[Task goal]: Look through the data below, and copy each line that carries the word "logits".

····················

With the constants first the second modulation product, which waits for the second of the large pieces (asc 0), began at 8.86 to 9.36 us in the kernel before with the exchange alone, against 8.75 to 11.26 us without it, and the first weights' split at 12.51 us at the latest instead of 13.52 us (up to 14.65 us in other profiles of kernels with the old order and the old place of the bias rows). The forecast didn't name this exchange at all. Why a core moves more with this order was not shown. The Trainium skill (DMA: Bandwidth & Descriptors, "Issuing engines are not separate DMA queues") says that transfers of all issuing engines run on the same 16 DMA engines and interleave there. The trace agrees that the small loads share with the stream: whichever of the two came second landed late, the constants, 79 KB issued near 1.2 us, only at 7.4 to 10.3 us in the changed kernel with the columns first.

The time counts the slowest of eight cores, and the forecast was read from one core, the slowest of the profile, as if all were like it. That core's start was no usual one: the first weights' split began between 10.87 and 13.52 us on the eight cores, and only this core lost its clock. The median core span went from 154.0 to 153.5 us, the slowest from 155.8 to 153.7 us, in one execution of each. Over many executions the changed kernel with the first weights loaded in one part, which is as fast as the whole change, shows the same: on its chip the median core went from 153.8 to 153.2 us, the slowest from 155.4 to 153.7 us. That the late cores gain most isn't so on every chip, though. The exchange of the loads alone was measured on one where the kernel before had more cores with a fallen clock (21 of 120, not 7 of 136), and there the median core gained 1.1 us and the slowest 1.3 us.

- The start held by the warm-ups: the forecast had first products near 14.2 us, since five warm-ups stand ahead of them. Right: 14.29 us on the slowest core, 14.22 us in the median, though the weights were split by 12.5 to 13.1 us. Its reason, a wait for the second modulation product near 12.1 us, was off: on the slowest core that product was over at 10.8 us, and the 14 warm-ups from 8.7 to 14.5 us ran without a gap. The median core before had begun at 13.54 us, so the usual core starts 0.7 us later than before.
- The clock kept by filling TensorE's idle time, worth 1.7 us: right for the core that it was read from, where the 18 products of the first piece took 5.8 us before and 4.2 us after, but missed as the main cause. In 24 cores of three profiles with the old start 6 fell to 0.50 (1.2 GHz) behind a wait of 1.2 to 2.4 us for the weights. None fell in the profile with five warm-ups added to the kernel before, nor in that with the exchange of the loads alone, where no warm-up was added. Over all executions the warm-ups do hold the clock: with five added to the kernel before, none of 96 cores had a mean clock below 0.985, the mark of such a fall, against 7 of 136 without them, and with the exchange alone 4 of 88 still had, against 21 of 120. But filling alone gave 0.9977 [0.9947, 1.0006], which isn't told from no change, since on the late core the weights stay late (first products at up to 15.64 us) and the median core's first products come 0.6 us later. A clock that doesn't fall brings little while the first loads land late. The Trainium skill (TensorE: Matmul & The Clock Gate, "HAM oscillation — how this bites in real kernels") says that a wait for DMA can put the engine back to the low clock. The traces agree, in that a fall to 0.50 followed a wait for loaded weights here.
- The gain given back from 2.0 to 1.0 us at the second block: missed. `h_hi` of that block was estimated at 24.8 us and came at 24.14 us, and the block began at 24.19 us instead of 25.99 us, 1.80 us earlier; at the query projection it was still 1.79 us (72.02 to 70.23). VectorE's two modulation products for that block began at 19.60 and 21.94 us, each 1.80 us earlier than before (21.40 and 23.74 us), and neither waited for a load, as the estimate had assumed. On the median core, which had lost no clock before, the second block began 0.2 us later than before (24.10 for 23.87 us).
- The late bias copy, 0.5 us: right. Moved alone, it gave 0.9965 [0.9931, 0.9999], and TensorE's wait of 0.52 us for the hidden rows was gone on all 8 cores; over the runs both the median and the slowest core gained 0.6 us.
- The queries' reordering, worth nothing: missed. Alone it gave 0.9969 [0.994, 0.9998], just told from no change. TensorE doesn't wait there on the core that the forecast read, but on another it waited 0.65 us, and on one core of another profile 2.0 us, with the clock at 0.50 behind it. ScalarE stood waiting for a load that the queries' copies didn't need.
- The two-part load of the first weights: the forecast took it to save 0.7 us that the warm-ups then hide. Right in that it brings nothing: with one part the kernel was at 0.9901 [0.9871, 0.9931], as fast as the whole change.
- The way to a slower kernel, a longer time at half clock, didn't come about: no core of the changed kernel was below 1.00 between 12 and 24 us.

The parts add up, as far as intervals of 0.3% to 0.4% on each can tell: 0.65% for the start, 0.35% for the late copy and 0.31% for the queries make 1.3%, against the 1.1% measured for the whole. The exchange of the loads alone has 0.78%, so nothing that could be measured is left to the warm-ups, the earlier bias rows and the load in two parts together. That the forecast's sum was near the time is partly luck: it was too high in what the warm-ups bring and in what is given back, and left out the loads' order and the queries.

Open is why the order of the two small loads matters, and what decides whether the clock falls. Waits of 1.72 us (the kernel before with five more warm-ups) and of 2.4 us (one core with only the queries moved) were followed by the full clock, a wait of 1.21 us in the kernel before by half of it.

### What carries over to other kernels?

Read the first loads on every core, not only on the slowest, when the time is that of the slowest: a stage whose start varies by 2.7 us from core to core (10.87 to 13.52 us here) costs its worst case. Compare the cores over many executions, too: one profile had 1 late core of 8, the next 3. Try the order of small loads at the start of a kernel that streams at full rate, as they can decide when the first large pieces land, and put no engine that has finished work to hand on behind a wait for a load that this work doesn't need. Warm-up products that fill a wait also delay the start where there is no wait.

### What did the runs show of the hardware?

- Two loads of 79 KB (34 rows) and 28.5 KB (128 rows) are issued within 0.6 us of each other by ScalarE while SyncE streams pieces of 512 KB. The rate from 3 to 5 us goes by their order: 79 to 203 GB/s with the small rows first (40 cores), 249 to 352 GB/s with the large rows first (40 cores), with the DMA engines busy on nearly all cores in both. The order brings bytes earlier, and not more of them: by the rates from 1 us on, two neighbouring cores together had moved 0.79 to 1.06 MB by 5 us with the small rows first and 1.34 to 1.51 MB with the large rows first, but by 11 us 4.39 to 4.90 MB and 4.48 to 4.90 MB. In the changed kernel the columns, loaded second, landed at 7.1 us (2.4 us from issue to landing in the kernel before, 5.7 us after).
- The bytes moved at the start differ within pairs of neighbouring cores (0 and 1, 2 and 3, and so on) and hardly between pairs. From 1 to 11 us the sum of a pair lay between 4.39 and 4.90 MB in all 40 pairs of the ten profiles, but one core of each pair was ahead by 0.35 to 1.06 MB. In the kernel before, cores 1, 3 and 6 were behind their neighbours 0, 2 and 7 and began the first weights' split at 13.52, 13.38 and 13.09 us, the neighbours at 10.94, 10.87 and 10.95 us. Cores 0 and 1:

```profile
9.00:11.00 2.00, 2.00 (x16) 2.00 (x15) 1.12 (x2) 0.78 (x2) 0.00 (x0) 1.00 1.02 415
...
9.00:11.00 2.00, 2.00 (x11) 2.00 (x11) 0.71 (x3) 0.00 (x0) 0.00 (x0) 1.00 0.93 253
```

····················

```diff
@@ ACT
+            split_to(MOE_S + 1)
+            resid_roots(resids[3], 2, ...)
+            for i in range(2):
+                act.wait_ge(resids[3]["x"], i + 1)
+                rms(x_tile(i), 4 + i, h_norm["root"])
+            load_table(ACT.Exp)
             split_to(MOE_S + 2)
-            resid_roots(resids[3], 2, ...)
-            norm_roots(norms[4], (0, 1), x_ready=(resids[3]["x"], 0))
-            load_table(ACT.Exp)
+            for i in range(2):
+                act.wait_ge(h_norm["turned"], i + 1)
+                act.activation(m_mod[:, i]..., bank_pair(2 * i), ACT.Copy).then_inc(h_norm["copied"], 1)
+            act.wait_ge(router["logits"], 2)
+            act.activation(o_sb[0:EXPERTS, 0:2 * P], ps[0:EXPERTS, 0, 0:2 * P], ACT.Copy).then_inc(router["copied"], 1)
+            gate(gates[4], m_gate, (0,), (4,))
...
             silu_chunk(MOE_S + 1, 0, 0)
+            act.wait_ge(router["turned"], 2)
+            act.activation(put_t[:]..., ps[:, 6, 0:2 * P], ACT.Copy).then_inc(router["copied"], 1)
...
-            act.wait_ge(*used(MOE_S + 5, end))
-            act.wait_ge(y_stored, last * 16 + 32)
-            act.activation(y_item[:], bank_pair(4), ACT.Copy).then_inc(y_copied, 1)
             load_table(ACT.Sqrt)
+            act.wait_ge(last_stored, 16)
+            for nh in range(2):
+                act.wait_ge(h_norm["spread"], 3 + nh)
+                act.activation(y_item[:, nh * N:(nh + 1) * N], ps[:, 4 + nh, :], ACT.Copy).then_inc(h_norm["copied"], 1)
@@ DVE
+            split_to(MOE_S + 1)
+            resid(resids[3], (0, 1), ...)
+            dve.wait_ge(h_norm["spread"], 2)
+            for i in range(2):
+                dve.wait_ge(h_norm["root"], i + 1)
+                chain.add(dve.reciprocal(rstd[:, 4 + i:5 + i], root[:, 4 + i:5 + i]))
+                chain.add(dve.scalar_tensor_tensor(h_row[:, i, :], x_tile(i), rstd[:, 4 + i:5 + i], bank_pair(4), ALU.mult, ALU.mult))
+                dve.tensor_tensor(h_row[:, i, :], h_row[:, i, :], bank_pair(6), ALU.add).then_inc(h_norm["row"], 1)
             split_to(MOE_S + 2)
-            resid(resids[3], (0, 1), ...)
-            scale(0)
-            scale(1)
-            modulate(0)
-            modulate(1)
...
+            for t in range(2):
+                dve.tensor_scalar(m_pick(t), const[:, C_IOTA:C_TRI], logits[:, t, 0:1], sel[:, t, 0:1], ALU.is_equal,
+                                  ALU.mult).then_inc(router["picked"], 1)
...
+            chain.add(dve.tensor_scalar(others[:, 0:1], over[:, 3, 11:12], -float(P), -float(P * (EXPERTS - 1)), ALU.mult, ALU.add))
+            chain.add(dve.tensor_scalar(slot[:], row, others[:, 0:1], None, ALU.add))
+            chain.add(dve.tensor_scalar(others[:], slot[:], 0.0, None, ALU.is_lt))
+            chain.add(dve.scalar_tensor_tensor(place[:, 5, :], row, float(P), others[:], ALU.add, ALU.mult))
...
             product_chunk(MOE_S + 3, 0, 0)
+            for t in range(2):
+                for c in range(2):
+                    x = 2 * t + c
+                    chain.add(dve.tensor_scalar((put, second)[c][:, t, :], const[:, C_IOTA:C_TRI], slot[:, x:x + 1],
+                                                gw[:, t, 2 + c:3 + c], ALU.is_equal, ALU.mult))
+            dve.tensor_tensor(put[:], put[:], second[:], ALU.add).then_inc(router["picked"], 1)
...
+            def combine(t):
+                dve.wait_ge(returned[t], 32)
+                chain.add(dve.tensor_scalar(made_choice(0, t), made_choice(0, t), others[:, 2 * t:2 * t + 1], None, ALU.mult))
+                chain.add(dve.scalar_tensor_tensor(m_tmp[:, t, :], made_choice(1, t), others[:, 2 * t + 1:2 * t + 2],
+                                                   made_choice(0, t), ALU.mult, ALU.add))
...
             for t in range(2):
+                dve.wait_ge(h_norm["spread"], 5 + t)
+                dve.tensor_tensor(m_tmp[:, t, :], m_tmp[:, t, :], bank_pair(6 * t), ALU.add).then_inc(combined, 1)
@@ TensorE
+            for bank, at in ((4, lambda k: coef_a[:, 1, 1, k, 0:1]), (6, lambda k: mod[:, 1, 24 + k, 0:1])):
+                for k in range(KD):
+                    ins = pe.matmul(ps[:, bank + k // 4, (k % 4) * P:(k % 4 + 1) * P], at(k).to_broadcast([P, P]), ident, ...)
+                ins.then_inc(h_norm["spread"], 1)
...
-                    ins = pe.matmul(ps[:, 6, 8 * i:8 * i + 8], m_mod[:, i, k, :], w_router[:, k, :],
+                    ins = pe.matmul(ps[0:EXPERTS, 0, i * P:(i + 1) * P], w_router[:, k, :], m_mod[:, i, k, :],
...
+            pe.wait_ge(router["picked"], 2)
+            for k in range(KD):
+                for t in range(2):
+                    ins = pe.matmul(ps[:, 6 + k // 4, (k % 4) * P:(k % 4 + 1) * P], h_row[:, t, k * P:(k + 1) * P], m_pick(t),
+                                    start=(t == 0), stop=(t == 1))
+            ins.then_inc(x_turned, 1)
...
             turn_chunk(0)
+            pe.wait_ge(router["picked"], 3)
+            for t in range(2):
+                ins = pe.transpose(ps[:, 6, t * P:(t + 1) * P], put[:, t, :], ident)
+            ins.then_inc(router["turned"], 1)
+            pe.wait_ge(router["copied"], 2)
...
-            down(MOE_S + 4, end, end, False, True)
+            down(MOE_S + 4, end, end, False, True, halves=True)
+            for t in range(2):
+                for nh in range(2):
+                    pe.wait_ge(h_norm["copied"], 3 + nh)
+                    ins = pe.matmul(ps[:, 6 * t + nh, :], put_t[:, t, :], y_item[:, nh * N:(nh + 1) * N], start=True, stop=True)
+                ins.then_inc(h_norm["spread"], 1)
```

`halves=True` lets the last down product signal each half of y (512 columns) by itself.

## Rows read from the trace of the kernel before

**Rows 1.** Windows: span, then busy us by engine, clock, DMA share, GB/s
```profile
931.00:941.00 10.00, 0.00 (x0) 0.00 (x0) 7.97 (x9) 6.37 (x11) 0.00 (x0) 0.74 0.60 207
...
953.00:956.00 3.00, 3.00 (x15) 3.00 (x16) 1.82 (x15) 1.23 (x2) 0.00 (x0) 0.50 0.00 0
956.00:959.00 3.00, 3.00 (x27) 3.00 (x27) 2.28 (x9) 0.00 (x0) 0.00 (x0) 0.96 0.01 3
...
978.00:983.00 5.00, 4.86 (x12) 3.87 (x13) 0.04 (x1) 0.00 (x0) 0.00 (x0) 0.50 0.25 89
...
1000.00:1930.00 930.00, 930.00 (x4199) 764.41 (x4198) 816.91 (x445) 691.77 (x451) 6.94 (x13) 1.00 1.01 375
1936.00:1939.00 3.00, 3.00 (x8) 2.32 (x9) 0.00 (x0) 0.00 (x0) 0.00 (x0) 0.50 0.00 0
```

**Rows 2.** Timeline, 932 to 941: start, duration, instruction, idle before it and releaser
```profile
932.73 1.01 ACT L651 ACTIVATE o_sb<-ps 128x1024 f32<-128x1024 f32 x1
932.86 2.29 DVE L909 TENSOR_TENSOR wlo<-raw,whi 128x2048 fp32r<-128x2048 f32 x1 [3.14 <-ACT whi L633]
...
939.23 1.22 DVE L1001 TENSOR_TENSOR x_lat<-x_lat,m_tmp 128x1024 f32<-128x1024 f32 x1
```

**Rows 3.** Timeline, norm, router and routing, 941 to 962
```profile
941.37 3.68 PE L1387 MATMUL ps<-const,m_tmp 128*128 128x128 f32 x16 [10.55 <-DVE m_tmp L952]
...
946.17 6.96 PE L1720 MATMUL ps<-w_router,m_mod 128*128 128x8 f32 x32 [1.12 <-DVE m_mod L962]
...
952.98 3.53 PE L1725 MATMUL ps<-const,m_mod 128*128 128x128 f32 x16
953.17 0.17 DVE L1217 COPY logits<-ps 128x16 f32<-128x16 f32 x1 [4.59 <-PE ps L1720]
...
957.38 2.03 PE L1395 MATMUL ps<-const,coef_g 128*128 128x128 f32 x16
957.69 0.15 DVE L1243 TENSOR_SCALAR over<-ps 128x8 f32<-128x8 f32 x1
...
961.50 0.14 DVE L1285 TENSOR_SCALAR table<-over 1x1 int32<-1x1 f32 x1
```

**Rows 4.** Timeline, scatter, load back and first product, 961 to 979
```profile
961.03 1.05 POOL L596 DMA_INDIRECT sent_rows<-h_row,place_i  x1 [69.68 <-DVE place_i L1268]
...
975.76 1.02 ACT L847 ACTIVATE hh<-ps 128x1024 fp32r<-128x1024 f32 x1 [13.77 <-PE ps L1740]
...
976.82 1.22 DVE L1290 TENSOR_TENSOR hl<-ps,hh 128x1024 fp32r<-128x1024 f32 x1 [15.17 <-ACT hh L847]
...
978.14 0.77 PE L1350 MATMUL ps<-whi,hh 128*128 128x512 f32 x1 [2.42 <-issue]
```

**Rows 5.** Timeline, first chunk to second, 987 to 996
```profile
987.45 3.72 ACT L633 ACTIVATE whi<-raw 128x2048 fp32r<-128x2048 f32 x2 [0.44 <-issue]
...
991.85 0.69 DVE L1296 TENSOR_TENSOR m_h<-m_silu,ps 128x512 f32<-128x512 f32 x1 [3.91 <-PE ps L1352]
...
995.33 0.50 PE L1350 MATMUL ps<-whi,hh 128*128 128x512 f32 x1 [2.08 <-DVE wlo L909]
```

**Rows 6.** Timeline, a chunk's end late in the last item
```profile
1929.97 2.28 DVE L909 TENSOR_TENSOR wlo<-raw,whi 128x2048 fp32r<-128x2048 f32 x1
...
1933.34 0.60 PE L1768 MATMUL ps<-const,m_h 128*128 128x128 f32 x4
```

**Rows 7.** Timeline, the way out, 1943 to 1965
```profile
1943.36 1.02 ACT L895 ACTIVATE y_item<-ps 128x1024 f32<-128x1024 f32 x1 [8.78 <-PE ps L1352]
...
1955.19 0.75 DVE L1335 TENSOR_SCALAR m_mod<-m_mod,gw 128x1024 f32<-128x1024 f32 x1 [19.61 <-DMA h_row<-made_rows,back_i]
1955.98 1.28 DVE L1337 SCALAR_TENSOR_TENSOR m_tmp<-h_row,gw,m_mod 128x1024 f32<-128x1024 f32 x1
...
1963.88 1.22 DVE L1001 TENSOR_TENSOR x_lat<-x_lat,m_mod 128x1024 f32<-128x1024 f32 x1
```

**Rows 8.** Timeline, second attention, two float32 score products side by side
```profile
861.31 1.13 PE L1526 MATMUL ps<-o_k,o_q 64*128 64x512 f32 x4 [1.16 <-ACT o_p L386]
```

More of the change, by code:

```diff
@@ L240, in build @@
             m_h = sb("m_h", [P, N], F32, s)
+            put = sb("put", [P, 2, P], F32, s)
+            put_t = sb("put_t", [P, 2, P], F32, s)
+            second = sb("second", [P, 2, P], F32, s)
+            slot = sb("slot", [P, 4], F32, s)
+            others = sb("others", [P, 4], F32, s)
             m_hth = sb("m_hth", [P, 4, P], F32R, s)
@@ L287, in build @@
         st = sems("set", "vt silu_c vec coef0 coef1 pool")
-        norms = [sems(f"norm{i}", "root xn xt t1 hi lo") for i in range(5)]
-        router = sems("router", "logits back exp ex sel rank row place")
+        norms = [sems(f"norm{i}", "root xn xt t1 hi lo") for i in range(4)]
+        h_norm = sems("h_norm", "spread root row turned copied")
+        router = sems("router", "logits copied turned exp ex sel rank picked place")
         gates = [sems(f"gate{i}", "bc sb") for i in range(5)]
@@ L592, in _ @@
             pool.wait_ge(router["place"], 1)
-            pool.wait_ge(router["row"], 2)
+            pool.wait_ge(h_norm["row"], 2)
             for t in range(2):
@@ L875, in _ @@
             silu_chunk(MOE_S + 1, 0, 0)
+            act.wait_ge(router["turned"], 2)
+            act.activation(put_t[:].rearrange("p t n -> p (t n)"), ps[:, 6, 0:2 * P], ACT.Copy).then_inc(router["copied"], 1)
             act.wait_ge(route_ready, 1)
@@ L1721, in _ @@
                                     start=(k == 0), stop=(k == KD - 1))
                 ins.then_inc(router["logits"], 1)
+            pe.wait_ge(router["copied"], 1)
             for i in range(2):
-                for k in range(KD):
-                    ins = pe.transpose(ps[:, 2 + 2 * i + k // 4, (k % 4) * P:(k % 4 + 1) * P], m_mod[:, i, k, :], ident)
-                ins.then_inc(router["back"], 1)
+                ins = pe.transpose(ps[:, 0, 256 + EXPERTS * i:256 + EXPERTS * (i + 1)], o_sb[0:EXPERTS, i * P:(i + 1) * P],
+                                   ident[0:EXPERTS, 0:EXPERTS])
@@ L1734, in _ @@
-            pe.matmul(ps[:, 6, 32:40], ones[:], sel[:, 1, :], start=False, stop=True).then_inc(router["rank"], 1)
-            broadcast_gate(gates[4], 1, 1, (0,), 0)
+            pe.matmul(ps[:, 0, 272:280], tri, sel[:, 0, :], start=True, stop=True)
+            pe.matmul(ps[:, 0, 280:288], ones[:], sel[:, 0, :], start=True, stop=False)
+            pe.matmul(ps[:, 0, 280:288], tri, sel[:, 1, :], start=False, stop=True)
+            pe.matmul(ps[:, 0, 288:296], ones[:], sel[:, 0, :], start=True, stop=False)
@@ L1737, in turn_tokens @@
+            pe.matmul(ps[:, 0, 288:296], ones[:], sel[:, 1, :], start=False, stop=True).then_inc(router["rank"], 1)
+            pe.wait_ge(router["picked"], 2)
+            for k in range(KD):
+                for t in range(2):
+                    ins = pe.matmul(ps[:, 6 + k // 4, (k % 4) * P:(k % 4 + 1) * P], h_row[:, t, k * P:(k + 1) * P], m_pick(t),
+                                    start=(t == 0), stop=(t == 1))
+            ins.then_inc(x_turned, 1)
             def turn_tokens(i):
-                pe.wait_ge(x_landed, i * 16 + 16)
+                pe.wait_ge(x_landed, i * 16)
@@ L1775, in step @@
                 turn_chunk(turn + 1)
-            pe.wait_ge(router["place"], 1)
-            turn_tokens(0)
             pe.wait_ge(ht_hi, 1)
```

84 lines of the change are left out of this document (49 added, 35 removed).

····················

[Solution for this exercise]:
+            act.wait_ge(router["logits"], 2)
+                dve.tensor_scalar(m_pick(t), const[:, C_IOTA:C_TRI], logits[:, t, 0:1], sel[:, t, 0:1], ALU.is_equal,
953.17 0.17 DVE L1217 COPY logits<-ps 128x16 f32<-128x16 f32 x1 [4.59 <-PE ps L1720]
-        router = sems("router", "logits back exp ex sel rank row place")
+        router = sems("router", "logits copied turned exp ex sel rank picked place")
                 ins.then_inc(router["logits"], 1)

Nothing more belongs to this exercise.